§ **Task details**:
For each line of the data below that holds "chunk", copy the line.

━━ Records to process

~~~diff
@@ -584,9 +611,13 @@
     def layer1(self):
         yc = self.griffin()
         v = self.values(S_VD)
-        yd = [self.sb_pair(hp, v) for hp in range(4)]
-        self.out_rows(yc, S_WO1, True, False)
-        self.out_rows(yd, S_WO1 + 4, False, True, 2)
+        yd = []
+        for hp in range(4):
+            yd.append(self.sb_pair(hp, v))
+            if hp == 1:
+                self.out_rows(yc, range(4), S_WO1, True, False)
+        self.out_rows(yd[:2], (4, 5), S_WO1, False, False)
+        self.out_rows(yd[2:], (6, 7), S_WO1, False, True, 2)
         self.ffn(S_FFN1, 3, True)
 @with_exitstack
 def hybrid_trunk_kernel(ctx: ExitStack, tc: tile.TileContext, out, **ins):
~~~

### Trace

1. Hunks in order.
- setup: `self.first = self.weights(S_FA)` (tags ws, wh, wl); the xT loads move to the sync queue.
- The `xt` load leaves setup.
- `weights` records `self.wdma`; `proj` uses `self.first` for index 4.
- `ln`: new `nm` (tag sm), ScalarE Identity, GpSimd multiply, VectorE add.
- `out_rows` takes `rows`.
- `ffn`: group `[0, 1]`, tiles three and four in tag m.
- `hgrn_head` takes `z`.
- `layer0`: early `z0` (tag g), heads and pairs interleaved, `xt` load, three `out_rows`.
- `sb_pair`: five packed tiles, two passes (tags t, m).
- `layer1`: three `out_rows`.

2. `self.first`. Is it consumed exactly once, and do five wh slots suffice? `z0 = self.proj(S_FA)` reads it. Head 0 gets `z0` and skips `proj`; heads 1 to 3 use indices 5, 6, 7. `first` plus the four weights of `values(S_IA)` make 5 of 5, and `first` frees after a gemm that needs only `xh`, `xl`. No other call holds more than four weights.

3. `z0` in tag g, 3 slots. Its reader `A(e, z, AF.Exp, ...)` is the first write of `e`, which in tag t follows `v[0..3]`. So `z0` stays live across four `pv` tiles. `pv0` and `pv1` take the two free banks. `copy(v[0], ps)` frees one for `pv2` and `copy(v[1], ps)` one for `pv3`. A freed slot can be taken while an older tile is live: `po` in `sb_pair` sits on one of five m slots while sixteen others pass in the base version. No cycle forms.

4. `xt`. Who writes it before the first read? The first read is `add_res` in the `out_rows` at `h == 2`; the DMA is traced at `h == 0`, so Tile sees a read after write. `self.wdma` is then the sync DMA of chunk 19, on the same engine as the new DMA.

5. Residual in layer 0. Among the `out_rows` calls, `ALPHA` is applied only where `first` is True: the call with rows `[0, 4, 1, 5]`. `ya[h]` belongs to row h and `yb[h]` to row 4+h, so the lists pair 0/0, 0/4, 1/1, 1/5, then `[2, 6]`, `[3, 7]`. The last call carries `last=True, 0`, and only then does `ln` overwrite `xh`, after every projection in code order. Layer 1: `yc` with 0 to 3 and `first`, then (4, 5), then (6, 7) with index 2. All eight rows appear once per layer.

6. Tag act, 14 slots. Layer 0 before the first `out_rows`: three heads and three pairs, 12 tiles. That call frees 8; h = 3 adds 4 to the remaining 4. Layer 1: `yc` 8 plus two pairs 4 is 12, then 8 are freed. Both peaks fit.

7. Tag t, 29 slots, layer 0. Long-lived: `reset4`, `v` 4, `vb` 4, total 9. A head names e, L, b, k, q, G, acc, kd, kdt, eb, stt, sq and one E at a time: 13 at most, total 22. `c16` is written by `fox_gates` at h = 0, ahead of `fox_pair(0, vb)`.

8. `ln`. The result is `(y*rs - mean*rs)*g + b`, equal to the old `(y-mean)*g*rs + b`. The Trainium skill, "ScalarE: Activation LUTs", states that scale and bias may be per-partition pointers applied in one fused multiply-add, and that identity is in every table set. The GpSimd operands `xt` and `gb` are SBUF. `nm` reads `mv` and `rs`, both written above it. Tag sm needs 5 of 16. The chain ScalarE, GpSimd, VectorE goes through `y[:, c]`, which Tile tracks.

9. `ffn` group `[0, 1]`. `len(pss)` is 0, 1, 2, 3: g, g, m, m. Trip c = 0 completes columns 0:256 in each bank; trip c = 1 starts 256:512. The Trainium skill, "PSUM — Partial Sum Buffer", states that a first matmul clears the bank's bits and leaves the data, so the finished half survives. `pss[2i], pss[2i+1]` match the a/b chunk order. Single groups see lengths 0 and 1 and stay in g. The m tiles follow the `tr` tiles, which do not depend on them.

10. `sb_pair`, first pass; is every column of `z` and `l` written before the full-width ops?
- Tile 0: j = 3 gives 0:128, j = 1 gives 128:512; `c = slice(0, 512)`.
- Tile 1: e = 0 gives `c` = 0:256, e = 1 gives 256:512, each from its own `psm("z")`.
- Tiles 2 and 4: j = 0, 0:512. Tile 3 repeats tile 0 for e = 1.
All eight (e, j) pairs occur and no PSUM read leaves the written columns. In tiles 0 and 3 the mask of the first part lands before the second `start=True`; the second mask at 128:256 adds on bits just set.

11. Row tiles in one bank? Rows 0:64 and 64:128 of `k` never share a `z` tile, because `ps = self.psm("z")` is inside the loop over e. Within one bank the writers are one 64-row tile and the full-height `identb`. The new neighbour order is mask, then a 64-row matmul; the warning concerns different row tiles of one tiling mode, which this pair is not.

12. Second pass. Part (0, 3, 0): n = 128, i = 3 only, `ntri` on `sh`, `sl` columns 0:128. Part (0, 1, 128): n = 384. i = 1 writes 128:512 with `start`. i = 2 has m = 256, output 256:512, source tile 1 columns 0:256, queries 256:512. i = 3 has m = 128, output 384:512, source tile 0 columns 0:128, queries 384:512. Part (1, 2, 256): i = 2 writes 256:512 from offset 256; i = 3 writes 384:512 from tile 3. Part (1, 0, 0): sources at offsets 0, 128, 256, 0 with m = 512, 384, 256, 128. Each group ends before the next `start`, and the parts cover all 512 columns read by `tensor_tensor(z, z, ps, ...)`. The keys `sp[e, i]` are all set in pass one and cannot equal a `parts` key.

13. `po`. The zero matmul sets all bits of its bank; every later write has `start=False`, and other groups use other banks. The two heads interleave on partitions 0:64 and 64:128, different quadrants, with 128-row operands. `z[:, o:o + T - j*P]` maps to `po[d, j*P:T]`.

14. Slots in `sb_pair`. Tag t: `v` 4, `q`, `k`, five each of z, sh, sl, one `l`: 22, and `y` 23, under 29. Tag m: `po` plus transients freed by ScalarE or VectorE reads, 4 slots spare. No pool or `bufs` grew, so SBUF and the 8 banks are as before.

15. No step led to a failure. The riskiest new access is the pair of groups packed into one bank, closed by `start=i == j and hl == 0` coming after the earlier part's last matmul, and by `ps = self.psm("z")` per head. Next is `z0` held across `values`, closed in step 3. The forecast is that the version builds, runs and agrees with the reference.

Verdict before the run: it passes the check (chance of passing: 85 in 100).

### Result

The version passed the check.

━━━━

§ **Task result**:
4. `xt`. Who writes it before the first read? The first read is `add_res` in the `out_rows` at `h == 2`; the DMA is traced at `h == 0`, so Tile sees a read after write. `self.wdma` is then the sync DMA of chunk 19, on the same engine as the new DMA.
9. `ffn` group `[0, 1]`. `len(pss)` is 0, 1, 2, 3: g, g, m, m. Trip c = 0 completes columns 0:256 in each bank; trip c = 1 starts 256:512. The Trainium skill, "PSUM — Partial Sum Buffer", states that a first matmul clears the bank's bits and leaves the data, so the finished half survives. `pss[2i], pss[2i+1]` match the a/b chunk order. Single groups see lengths 0 and 1 and stay in g. The m tiles follow the `tr` tiles, which do not depend on them.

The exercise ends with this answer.